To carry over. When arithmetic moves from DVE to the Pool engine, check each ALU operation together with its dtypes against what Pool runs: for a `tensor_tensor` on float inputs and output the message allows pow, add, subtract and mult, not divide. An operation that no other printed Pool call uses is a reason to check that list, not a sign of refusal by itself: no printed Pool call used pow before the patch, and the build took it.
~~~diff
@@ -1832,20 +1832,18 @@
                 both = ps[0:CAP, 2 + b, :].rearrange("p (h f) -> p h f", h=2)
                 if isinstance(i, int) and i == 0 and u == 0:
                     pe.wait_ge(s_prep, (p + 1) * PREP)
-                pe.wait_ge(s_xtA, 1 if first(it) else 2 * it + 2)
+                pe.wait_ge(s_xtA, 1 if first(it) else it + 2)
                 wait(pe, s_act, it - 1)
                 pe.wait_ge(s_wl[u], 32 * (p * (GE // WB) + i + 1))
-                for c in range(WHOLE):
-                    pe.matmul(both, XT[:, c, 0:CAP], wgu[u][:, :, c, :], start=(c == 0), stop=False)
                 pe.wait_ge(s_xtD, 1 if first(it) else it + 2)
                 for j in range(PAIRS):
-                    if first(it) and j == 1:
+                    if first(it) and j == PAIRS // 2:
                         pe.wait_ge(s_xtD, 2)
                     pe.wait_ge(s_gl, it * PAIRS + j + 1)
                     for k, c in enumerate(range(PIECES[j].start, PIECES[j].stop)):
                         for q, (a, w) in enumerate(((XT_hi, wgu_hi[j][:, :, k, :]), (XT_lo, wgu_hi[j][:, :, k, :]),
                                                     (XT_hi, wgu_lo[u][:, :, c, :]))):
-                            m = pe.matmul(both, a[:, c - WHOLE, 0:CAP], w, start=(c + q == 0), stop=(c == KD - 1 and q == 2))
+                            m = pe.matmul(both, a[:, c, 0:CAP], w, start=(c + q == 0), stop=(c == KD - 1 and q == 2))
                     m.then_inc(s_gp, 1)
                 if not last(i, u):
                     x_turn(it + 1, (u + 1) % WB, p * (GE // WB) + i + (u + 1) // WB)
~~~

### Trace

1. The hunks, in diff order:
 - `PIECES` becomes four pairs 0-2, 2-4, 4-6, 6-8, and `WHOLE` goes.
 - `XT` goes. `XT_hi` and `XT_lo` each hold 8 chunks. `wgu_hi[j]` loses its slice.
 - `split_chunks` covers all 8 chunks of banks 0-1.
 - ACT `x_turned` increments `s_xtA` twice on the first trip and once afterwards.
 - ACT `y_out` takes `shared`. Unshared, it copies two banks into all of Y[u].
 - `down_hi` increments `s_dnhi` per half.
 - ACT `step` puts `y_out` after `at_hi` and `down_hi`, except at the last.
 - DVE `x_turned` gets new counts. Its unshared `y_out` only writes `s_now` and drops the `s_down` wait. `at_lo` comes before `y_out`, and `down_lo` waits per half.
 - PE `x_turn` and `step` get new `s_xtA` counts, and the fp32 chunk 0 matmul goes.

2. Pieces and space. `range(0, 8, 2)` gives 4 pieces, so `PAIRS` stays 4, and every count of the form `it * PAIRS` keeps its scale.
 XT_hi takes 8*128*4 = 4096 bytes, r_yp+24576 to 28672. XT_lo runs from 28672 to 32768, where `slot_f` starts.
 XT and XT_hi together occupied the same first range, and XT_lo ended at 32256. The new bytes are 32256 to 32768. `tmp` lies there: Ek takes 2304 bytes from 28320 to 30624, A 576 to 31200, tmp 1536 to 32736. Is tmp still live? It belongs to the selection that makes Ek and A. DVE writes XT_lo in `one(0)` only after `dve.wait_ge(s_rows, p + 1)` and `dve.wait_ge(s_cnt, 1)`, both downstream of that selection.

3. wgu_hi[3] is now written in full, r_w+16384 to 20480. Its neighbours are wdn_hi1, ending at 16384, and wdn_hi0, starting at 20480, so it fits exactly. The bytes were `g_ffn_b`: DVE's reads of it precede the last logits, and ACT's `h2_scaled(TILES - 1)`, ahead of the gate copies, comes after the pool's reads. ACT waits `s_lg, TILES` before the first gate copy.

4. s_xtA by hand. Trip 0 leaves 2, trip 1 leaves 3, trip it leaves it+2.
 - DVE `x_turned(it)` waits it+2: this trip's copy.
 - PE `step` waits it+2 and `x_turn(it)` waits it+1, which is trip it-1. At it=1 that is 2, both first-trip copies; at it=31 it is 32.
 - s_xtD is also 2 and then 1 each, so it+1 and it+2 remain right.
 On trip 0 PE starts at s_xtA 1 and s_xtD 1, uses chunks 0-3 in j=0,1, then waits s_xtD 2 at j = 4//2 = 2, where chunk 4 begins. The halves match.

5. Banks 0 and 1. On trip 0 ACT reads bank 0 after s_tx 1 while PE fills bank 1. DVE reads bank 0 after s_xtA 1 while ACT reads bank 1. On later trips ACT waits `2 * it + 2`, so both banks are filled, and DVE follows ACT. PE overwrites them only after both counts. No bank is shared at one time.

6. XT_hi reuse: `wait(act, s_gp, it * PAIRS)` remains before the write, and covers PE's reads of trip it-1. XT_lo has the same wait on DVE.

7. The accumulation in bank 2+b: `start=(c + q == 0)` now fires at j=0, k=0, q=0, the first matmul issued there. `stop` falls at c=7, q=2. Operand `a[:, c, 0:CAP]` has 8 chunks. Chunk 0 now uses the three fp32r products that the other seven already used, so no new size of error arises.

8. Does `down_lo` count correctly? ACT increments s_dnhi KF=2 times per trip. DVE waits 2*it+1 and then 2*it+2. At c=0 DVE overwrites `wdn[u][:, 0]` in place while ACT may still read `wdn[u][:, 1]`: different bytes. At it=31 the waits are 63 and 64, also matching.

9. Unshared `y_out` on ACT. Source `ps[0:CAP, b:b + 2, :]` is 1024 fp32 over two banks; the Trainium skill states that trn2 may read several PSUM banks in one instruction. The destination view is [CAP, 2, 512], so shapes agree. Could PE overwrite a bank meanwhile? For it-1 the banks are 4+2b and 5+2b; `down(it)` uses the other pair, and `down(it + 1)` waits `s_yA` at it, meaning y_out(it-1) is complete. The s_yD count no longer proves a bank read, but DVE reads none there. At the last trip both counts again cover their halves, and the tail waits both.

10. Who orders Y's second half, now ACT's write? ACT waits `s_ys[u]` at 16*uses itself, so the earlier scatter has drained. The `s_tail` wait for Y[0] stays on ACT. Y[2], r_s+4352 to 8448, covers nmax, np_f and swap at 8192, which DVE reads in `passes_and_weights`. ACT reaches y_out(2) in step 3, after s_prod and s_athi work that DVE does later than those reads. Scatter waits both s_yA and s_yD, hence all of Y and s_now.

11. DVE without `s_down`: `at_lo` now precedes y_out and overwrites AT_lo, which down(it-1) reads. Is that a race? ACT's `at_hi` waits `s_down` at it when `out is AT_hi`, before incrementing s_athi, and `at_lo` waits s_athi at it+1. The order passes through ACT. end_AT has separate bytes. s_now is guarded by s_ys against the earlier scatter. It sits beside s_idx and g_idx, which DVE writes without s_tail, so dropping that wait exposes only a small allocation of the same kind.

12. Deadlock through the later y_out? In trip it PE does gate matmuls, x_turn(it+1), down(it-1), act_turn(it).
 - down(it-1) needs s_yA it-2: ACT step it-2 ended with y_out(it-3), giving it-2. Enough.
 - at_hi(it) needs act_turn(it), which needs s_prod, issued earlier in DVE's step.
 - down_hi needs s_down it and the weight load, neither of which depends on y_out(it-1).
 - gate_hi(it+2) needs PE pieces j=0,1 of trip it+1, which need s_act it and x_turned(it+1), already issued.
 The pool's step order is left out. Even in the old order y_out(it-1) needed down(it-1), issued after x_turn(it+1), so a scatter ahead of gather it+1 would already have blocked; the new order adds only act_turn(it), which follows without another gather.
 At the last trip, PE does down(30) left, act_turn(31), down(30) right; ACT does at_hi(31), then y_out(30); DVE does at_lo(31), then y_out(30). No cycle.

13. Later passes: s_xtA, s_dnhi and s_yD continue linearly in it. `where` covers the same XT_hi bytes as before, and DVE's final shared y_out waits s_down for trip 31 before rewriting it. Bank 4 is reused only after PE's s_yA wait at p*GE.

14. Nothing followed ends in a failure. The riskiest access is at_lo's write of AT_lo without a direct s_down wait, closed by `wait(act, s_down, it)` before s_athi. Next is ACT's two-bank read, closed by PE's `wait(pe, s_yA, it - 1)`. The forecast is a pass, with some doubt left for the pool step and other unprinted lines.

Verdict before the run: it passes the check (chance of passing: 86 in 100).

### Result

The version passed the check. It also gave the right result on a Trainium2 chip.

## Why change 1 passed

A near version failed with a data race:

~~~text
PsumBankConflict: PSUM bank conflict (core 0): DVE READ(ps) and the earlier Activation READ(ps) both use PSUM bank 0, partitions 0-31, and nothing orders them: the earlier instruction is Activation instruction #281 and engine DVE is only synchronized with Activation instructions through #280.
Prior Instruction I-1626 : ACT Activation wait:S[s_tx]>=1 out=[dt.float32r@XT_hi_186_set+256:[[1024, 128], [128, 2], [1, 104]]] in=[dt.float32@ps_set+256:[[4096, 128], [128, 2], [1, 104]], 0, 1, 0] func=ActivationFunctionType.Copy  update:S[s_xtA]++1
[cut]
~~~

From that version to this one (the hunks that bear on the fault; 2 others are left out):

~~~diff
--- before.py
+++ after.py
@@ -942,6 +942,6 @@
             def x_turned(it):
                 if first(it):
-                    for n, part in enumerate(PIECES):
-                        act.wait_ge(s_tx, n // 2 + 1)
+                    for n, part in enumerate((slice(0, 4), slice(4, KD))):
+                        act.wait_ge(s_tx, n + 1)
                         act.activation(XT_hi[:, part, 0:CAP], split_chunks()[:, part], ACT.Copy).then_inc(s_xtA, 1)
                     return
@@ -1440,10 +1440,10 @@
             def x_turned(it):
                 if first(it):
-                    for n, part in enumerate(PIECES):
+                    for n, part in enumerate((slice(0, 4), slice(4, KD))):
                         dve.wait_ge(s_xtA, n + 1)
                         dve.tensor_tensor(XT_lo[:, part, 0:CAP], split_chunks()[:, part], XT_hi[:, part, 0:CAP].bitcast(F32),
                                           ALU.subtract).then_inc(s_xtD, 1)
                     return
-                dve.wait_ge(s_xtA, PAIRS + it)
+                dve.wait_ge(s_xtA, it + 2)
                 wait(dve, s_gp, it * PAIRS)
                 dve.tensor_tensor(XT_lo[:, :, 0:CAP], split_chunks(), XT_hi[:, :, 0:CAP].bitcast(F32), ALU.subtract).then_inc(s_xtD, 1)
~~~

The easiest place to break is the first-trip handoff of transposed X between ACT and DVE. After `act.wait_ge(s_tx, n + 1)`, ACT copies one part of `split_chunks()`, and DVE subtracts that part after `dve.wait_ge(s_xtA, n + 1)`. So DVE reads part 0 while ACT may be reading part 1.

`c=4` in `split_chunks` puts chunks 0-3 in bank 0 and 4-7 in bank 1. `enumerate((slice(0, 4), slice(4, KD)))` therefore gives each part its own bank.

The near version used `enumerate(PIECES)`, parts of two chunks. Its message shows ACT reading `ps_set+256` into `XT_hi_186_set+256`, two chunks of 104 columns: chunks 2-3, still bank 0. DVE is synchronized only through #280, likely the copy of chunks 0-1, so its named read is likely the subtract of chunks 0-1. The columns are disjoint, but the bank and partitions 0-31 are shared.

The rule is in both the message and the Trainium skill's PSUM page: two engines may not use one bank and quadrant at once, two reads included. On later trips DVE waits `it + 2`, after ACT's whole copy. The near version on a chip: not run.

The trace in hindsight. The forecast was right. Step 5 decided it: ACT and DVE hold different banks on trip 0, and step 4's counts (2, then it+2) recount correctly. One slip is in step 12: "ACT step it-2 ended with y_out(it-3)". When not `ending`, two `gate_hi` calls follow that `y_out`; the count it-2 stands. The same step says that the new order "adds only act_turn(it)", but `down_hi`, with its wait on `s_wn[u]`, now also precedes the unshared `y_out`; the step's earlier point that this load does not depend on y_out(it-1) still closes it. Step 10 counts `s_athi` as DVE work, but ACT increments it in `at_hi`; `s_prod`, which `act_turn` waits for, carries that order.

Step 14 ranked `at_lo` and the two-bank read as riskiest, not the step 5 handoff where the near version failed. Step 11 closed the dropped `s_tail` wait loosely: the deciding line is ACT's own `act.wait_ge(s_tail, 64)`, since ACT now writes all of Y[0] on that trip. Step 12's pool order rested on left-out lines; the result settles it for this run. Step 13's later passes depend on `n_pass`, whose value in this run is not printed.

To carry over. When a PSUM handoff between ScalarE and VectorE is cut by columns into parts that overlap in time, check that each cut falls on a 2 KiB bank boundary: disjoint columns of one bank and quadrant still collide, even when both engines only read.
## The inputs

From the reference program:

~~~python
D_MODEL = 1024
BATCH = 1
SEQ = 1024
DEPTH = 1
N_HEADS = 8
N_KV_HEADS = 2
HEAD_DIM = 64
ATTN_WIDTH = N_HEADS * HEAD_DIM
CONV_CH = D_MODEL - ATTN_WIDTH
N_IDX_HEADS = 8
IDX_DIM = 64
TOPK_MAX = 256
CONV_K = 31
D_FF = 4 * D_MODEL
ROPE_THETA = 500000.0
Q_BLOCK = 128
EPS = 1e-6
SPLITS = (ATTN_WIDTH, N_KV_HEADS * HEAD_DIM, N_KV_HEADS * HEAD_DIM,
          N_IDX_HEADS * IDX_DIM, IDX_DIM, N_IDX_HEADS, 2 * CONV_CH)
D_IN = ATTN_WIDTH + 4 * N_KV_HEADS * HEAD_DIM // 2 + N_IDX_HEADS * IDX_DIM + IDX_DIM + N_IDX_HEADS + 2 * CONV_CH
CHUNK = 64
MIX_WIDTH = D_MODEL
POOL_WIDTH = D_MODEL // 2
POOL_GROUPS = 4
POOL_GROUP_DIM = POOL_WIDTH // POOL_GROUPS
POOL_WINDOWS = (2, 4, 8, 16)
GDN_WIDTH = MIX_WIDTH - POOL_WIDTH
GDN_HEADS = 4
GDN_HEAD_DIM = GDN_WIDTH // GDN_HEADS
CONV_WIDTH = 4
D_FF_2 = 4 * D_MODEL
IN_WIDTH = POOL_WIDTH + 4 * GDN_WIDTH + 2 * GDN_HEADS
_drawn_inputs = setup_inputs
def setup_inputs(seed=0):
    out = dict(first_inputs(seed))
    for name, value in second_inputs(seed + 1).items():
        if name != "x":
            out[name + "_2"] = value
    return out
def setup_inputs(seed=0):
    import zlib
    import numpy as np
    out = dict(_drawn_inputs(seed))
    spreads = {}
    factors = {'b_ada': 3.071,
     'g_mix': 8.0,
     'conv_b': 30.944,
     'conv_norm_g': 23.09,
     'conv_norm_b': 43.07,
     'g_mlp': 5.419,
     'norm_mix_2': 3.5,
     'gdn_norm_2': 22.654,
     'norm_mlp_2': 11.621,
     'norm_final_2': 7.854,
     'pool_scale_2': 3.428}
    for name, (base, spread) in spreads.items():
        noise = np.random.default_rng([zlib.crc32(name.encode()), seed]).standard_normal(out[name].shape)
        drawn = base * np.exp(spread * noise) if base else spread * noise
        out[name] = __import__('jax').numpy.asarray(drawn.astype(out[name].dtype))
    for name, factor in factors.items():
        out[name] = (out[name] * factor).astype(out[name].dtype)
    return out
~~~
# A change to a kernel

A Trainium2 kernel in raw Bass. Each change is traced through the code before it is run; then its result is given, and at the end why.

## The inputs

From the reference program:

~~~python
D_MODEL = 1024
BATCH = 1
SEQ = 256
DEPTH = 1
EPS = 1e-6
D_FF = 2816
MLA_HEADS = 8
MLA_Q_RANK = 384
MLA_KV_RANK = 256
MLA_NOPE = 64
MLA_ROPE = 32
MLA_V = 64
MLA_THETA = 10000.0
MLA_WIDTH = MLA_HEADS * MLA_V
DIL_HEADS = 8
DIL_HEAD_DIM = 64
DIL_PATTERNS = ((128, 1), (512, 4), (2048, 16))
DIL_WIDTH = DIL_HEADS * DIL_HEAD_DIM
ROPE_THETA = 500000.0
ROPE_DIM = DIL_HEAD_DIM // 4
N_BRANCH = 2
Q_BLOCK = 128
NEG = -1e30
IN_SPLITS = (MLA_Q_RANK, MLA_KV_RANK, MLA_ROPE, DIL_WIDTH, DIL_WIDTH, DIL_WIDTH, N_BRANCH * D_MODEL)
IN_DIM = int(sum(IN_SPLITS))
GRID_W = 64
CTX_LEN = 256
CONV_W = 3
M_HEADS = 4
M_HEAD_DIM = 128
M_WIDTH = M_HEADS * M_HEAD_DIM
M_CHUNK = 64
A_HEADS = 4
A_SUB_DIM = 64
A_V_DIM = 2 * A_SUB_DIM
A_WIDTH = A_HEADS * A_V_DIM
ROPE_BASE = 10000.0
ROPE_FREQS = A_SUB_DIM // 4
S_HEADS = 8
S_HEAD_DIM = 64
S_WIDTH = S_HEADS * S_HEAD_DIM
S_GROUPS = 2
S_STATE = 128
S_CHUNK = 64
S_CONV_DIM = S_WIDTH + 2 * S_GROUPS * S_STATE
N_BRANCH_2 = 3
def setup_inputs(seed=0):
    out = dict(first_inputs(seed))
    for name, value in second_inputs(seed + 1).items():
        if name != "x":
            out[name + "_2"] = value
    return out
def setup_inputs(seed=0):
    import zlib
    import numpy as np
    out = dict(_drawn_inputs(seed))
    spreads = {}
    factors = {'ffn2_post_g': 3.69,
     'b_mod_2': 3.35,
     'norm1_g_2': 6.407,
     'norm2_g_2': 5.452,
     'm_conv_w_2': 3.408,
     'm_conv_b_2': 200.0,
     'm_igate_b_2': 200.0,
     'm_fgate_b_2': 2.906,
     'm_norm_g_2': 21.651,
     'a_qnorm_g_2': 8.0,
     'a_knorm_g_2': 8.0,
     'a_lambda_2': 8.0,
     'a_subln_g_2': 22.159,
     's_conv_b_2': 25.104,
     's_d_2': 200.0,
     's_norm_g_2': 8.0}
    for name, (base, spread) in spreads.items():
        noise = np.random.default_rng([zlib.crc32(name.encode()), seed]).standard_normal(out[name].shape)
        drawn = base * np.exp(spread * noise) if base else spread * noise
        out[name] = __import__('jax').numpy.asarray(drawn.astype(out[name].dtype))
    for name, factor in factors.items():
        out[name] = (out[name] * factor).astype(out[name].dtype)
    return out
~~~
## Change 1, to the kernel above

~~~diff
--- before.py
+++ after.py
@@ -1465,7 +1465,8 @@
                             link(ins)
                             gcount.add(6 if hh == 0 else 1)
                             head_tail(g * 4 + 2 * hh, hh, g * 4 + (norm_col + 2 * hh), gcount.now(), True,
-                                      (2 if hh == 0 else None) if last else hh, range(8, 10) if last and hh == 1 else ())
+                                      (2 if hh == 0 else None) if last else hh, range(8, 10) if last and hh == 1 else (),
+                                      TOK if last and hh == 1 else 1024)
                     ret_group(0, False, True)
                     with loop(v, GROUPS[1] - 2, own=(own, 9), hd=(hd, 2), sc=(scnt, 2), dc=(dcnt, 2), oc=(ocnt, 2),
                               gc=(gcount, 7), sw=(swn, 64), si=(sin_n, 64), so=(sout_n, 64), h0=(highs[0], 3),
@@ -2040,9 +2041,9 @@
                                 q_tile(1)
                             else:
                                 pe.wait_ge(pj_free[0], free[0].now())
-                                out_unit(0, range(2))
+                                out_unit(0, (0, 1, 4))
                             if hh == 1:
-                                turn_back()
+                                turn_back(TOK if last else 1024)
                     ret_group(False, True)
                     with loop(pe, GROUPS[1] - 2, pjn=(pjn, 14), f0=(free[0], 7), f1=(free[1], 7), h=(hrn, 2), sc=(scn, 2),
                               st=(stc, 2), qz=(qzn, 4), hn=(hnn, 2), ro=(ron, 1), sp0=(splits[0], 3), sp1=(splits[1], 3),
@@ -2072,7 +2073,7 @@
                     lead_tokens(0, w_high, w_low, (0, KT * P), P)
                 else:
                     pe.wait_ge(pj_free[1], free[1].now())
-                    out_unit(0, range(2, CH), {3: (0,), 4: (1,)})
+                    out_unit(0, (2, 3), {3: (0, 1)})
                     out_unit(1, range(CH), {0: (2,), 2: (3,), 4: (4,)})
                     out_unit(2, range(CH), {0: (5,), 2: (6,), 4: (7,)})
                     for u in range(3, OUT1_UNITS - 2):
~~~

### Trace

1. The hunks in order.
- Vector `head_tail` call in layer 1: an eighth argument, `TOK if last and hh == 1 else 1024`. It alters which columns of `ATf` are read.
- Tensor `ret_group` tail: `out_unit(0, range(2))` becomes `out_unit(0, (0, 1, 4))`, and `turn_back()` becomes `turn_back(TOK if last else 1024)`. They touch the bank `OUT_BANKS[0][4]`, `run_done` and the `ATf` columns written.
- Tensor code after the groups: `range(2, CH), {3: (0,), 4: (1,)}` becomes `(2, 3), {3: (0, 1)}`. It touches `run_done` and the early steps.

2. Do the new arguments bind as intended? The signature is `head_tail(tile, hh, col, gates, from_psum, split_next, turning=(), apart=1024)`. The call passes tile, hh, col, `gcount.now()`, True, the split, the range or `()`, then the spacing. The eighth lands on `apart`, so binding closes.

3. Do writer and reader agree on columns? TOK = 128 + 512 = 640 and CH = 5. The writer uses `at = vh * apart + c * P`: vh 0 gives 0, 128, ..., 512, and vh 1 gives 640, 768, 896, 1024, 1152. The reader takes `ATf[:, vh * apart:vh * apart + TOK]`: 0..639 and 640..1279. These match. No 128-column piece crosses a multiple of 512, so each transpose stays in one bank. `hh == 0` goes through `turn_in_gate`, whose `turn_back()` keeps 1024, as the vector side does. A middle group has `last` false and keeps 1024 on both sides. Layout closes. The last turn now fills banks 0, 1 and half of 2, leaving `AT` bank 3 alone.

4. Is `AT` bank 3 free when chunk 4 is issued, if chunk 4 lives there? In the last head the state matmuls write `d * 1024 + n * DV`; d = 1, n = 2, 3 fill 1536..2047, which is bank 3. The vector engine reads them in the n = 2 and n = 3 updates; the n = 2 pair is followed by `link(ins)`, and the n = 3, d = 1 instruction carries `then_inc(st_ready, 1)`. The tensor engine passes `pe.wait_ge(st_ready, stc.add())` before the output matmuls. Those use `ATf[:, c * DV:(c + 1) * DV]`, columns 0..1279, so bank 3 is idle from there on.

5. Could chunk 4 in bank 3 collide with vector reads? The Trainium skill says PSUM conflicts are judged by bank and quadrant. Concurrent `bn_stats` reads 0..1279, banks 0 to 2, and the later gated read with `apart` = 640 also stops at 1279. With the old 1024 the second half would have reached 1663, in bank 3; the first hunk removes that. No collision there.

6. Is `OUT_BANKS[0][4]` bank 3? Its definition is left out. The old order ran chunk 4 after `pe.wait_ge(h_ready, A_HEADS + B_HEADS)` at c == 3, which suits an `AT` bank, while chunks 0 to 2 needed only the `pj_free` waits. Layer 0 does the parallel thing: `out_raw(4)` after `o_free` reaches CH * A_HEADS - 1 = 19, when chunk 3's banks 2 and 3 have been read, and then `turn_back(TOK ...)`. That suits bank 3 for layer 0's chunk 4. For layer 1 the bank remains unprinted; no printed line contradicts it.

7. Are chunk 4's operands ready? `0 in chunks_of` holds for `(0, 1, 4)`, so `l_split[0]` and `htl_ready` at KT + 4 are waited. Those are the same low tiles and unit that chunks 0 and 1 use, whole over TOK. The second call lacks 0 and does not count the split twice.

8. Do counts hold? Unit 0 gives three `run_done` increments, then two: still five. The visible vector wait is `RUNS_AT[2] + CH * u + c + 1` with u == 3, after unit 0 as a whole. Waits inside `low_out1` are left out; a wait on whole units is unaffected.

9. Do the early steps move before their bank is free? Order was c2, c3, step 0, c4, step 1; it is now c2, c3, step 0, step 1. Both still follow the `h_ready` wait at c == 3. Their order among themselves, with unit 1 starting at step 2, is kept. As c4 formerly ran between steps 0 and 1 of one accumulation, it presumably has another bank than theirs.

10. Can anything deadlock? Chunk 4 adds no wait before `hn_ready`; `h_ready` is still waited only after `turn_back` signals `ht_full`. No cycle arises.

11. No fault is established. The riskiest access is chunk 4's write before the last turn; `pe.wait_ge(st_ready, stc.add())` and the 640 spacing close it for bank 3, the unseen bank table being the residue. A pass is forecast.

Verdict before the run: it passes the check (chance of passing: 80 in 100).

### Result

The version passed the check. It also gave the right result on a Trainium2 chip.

== AIM OF THE EXERCISE ==
Scan the data above and copy every line with "starts" in it.

== ANSWER TO THIS PROBLEM ==
 XT_hi takes 8*128*4 = 4096 bytes, r_yp+24576 to 28672. XT_lo runs from 28672 to 32768, where `slot_f` starts.
 On trip 0 PE starts at s_xtA 1 and s_xtD 1, uses chunks 0-3 in j=0,1, then waits s_xtD 2 at j = 4//2 = 2, where chunk 4 begins. The halves match.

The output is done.